◆ DATASET EXCERPTS:
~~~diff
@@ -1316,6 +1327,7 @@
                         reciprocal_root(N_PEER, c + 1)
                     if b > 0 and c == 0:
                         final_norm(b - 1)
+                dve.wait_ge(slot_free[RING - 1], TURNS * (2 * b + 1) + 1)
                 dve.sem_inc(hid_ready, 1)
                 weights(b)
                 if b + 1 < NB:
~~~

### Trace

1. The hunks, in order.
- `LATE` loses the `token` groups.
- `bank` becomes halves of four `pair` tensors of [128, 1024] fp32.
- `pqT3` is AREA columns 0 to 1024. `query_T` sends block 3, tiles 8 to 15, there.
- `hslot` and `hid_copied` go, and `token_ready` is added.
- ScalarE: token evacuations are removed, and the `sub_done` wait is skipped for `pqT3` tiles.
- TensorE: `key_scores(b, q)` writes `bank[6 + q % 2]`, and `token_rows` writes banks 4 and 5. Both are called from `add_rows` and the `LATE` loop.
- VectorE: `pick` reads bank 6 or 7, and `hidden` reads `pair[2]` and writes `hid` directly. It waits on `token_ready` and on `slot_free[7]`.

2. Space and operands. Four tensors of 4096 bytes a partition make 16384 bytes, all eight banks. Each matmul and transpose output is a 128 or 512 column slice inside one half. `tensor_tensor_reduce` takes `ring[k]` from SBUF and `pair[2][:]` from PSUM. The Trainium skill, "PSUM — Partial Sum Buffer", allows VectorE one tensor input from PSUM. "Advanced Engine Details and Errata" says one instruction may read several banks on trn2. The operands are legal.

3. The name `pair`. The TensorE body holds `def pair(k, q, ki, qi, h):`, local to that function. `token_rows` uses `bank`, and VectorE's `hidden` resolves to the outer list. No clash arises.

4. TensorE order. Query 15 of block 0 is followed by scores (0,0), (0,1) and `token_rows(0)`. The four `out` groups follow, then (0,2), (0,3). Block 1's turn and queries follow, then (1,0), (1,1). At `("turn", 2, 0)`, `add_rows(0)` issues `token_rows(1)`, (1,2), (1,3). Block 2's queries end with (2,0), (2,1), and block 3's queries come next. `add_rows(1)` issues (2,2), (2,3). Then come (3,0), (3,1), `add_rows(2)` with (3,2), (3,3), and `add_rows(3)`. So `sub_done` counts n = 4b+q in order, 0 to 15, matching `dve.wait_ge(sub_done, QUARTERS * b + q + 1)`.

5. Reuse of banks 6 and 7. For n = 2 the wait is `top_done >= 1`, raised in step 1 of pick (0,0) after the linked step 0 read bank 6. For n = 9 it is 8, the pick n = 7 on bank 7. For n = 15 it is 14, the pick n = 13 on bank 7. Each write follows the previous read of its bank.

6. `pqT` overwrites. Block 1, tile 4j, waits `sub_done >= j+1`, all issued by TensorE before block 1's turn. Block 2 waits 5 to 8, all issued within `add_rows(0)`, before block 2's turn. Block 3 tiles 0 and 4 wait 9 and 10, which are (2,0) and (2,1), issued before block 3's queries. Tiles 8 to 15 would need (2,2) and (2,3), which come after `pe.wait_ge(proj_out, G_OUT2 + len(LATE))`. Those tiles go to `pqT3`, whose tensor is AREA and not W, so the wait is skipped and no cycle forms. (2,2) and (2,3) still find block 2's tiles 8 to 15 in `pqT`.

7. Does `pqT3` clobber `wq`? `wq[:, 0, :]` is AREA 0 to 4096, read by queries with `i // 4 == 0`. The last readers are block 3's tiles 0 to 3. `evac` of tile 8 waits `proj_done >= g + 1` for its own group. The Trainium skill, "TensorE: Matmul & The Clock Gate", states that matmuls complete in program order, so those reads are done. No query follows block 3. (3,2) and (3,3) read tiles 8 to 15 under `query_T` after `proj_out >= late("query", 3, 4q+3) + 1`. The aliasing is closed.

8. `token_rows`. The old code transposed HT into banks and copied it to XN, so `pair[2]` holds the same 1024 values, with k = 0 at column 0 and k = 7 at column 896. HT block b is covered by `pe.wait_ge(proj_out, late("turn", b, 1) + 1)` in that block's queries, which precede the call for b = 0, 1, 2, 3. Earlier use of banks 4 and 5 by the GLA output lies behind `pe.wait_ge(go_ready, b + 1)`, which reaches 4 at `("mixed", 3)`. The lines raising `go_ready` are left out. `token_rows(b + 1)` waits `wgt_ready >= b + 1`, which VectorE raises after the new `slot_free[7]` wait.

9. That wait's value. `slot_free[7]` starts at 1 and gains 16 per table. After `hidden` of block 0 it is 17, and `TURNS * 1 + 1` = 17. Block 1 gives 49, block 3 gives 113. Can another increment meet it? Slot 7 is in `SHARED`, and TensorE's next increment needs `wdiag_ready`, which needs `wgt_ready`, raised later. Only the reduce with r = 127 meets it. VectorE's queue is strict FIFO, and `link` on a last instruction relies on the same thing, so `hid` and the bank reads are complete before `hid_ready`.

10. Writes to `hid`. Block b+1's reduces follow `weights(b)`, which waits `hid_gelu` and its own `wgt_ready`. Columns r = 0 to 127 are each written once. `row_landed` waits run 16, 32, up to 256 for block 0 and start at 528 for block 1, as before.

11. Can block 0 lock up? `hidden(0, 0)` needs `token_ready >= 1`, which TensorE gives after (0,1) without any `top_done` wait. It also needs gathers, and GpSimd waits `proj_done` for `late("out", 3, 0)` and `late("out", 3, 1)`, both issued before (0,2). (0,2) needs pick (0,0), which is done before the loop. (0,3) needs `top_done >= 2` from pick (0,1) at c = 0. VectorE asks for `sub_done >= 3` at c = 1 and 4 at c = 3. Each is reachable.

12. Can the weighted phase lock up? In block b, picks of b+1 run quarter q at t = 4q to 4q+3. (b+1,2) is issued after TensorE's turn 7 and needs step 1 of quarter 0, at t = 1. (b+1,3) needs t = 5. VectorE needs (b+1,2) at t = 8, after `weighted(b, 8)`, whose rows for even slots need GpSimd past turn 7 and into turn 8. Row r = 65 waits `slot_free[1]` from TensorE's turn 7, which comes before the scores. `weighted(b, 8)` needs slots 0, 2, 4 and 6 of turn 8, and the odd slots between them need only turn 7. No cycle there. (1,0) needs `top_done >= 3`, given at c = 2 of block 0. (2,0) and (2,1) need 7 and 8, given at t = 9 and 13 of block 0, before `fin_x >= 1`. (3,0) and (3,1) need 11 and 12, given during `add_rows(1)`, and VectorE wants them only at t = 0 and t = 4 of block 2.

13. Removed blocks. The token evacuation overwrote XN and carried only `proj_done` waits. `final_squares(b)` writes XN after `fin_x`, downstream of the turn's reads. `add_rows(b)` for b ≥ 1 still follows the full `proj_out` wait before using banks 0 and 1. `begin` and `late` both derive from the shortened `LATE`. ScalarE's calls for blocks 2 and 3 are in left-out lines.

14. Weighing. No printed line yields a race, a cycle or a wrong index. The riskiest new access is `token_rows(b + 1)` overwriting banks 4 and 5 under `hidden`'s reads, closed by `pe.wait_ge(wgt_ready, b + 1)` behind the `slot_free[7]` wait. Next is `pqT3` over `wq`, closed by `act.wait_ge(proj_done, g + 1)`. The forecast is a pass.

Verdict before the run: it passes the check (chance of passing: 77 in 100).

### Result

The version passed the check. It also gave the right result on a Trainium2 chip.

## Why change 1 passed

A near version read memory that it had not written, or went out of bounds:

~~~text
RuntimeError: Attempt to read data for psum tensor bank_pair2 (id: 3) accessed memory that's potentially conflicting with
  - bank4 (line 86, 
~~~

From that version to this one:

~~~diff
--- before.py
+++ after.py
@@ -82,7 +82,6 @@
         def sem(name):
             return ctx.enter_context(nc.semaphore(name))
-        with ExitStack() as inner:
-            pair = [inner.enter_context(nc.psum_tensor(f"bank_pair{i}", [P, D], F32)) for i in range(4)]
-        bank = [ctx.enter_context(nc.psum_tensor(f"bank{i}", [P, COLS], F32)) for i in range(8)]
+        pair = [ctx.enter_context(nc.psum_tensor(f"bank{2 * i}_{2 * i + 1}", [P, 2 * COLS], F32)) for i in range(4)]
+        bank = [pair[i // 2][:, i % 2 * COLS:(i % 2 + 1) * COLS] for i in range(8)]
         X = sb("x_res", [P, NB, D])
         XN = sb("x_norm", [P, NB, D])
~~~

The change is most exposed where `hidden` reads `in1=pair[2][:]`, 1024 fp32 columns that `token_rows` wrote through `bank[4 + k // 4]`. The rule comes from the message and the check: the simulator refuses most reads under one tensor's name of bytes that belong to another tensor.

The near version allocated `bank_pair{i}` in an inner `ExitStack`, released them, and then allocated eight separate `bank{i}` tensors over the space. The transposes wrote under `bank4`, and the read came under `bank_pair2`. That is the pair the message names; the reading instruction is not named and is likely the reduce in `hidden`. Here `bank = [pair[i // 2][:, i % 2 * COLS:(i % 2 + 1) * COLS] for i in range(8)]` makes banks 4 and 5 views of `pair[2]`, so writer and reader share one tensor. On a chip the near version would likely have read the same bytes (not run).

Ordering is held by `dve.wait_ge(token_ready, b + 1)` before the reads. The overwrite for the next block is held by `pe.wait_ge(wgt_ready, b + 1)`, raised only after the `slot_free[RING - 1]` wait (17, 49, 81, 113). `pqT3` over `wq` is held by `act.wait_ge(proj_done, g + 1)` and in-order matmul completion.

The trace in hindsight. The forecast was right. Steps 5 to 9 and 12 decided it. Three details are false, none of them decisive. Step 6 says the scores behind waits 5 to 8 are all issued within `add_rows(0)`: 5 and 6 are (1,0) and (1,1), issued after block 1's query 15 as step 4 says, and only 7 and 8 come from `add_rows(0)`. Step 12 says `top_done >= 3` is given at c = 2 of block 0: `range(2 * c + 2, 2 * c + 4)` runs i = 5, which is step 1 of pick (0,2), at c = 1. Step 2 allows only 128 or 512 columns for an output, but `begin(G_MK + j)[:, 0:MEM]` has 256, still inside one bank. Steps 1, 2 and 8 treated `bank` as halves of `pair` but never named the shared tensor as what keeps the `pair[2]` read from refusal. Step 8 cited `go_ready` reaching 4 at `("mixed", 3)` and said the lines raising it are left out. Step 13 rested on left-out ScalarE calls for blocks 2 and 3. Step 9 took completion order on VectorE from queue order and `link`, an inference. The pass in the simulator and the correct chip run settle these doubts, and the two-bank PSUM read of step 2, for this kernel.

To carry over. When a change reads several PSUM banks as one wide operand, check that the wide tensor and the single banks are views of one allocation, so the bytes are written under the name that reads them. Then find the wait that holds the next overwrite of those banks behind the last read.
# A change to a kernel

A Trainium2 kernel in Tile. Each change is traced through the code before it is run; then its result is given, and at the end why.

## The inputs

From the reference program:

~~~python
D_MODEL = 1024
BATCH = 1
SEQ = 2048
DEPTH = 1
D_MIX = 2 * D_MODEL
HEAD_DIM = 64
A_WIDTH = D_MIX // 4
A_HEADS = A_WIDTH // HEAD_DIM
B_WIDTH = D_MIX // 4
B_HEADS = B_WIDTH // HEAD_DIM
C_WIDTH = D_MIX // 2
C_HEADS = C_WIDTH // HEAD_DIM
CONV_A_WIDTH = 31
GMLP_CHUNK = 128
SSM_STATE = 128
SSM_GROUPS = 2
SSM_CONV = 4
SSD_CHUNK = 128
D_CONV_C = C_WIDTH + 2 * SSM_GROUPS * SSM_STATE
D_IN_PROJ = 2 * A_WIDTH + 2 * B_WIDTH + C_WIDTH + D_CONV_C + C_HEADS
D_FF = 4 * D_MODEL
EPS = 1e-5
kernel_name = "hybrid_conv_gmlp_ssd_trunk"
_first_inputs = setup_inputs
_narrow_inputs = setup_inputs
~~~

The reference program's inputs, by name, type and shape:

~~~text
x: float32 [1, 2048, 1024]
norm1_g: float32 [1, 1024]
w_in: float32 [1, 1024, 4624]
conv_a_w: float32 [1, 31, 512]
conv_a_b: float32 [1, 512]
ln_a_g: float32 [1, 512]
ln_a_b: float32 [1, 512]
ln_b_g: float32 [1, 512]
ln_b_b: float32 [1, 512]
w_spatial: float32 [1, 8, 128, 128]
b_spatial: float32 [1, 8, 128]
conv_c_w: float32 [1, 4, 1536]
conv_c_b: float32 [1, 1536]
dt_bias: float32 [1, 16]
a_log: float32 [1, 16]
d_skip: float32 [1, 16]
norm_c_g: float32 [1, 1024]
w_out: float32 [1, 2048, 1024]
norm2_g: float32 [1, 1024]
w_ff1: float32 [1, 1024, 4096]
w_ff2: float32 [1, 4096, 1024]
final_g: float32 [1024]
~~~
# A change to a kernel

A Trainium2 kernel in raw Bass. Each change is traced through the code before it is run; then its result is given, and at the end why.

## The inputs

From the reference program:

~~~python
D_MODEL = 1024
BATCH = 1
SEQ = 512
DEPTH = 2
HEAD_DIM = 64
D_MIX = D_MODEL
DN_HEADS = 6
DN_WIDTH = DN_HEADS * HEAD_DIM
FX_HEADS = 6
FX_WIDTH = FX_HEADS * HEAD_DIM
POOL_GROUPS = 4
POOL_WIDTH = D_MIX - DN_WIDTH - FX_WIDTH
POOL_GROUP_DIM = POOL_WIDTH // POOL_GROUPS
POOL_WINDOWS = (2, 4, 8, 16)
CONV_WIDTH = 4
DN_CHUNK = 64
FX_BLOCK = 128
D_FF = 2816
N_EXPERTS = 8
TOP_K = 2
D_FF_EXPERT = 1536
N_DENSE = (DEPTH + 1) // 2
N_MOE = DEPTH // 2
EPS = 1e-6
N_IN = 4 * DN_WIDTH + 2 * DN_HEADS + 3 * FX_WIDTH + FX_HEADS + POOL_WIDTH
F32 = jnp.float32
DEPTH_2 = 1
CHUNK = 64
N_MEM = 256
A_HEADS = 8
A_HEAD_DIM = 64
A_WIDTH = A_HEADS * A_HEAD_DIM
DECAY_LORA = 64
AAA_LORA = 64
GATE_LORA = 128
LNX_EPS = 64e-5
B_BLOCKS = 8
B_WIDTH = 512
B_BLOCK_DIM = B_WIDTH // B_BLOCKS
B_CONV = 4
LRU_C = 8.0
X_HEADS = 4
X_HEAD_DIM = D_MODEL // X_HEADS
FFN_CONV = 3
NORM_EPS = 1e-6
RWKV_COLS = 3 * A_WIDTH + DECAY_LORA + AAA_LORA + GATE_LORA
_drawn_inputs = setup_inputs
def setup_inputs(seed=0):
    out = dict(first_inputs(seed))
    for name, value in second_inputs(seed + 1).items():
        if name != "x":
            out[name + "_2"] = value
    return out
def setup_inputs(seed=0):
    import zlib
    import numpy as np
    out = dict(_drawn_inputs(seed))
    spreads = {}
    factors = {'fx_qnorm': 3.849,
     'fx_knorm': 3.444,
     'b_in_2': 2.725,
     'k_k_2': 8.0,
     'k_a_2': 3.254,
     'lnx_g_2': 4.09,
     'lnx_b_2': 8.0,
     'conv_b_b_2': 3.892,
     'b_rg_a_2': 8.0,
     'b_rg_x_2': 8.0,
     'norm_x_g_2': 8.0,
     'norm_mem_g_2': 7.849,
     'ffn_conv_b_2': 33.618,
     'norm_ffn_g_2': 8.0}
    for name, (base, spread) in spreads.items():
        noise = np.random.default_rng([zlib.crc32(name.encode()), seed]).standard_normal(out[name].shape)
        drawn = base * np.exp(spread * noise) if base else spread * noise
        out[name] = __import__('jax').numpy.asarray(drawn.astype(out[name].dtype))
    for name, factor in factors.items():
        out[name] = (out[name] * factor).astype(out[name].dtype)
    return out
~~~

◆ PROBLEM REQUIREMENTS: Go through the material line by line and work out how many lines include the string "loop". Reply with the number only.

◆ EXERCISE SOLUTION: 2